(Stored dataset items)
"""

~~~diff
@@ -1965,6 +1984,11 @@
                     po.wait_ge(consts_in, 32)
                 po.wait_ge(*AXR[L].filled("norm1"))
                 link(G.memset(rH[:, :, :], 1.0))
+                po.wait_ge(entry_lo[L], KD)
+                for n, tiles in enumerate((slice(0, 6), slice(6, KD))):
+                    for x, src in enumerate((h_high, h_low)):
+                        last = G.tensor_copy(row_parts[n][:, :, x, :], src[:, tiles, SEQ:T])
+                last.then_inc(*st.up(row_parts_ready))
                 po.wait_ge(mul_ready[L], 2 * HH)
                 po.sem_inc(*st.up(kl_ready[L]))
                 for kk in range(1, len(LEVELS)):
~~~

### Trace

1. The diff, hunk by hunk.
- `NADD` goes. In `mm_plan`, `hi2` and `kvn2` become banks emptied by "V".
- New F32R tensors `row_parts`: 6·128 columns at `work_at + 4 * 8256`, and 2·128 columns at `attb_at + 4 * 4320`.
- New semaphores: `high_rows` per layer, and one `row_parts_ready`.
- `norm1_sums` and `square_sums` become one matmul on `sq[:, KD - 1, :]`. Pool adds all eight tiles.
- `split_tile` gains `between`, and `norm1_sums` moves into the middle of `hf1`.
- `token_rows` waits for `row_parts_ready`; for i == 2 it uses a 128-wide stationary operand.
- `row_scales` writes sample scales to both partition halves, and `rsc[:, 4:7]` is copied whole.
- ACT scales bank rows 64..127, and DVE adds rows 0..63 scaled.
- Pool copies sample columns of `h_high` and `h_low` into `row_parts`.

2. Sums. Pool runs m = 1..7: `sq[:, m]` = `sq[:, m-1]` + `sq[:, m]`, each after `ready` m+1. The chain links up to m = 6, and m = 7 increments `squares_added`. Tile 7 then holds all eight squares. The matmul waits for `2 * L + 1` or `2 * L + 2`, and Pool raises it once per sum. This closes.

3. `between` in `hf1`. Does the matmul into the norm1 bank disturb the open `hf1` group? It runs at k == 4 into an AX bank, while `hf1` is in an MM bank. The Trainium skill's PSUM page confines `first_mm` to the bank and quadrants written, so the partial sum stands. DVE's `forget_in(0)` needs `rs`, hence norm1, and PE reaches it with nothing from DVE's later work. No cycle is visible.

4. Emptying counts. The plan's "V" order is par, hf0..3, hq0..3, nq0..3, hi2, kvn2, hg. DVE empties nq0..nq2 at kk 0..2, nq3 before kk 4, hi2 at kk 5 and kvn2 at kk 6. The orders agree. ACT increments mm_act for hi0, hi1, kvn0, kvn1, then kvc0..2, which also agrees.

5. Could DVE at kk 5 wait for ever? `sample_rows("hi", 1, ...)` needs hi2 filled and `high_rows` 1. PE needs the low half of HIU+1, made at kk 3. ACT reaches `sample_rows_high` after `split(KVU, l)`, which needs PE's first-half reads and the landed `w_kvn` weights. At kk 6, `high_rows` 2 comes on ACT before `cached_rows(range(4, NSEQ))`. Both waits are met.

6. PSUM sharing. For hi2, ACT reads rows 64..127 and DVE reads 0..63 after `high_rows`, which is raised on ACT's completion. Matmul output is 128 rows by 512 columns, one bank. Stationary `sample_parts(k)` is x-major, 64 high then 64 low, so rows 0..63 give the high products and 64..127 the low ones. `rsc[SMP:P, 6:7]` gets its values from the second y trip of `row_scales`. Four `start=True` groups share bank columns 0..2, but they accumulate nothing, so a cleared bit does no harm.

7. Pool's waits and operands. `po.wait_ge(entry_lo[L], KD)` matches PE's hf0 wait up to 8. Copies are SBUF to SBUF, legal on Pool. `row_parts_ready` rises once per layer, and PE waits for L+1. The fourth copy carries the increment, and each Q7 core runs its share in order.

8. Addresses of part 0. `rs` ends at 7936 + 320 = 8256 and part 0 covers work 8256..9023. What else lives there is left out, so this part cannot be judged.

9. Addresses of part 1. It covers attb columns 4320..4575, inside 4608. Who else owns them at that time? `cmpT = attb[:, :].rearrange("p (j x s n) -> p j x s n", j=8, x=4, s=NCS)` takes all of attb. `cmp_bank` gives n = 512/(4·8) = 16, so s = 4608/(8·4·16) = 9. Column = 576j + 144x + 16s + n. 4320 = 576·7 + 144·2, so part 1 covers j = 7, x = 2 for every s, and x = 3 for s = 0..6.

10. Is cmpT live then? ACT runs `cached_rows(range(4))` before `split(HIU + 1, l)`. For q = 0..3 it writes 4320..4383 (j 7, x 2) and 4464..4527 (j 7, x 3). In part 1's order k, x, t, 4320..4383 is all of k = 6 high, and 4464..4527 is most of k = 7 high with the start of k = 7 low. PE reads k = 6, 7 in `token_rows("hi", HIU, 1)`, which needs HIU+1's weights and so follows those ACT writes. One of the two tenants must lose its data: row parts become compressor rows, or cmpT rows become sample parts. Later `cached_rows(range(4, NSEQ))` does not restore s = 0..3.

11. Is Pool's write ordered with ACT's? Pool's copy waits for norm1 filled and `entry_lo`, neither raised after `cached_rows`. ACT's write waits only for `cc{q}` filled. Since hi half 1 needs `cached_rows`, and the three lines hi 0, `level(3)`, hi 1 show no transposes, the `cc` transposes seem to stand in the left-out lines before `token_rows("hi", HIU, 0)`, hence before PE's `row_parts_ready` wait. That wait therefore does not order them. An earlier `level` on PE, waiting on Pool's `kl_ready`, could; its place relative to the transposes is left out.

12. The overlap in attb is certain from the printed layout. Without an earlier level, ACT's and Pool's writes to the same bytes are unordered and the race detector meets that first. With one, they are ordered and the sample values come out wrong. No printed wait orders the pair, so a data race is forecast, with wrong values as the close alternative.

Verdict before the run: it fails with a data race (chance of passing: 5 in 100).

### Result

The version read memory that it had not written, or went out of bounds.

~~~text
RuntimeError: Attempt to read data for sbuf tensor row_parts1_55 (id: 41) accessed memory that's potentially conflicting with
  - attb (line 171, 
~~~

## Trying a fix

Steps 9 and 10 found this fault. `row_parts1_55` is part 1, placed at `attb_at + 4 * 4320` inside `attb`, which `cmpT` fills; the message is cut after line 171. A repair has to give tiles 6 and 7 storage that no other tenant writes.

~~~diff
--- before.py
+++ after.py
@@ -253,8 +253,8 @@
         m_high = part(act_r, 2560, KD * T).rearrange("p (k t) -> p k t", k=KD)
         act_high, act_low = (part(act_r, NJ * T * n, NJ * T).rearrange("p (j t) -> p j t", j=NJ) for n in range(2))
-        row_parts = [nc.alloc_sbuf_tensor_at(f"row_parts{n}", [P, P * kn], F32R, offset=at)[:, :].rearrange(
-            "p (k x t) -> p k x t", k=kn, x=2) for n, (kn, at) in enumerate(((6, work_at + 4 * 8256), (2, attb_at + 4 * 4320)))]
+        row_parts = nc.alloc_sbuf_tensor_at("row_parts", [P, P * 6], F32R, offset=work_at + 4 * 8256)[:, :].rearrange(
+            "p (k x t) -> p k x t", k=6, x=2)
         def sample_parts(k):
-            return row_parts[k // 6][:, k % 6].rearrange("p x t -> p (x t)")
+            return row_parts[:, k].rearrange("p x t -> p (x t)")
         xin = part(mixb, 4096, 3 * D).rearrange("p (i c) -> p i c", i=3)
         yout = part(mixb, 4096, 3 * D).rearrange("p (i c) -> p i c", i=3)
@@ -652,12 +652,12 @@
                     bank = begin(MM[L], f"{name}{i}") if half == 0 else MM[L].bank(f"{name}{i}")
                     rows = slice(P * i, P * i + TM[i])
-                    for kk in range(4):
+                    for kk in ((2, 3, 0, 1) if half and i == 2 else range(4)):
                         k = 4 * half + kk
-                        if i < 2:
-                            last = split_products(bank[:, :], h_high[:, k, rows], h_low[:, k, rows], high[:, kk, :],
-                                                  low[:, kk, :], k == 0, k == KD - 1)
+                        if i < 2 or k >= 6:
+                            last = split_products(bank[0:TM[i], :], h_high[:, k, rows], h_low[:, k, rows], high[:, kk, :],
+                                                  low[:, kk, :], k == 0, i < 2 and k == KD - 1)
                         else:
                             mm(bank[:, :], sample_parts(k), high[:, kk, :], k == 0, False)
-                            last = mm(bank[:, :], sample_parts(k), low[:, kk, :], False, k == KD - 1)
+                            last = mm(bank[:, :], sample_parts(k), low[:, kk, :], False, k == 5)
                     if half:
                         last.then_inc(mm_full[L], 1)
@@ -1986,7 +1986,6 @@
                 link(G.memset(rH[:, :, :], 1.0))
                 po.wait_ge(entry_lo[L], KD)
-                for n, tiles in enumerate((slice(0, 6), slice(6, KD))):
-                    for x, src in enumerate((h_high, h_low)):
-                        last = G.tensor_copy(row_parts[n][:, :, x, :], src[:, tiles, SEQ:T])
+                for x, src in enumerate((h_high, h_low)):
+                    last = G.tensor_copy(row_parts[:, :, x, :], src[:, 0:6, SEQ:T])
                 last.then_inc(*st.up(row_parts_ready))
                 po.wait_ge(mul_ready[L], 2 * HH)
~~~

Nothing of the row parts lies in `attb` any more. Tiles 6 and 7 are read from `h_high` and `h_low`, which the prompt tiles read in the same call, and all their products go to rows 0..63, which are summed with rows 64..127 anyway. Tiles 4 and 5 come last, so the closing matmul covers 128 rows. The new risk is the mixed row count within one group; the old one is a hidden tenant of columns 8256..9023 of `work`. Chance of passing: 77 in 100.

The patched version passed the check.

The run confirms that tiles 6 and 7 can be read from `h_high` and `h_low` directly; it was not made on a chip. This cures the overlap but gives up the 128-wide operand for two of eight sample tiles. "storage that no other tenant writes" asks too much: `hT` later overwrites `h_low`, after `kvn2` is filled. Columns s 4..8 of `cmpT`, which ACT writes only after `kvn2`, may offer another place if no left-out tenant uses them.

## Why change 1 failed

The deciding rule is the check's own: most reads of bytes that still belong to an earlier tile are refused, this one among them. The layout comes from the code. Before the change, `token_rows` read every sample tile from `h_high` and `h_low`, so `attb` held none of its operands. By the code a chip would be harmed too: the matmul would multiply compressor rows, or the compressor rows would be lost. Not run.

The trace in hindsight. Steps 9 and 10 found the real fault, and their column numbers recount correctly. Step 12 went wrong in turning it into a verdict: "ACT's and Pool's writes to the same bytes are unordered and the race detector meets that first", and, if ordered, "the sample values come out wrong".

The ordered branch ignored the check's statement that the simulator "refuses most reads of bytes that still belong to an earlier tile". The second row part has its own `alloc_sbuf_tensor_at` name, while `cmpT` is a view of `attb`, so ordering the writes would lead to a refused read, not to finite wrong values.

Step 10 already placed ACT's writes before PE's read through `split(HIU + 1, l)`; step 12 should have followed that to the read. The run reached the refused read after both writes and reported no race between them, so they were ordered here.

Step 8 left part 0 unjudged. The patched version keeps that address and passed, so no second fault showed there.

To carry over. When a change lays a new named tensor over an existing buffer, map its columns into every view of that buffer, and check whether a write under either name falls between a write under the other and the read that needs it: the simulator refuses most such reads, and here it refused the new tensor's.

"""

:: Exercise aim ::
Where the string "once" appears in a line of the entries, that line counts; state the total number of such lines and nothing else.

:: Response for this exercise ::
2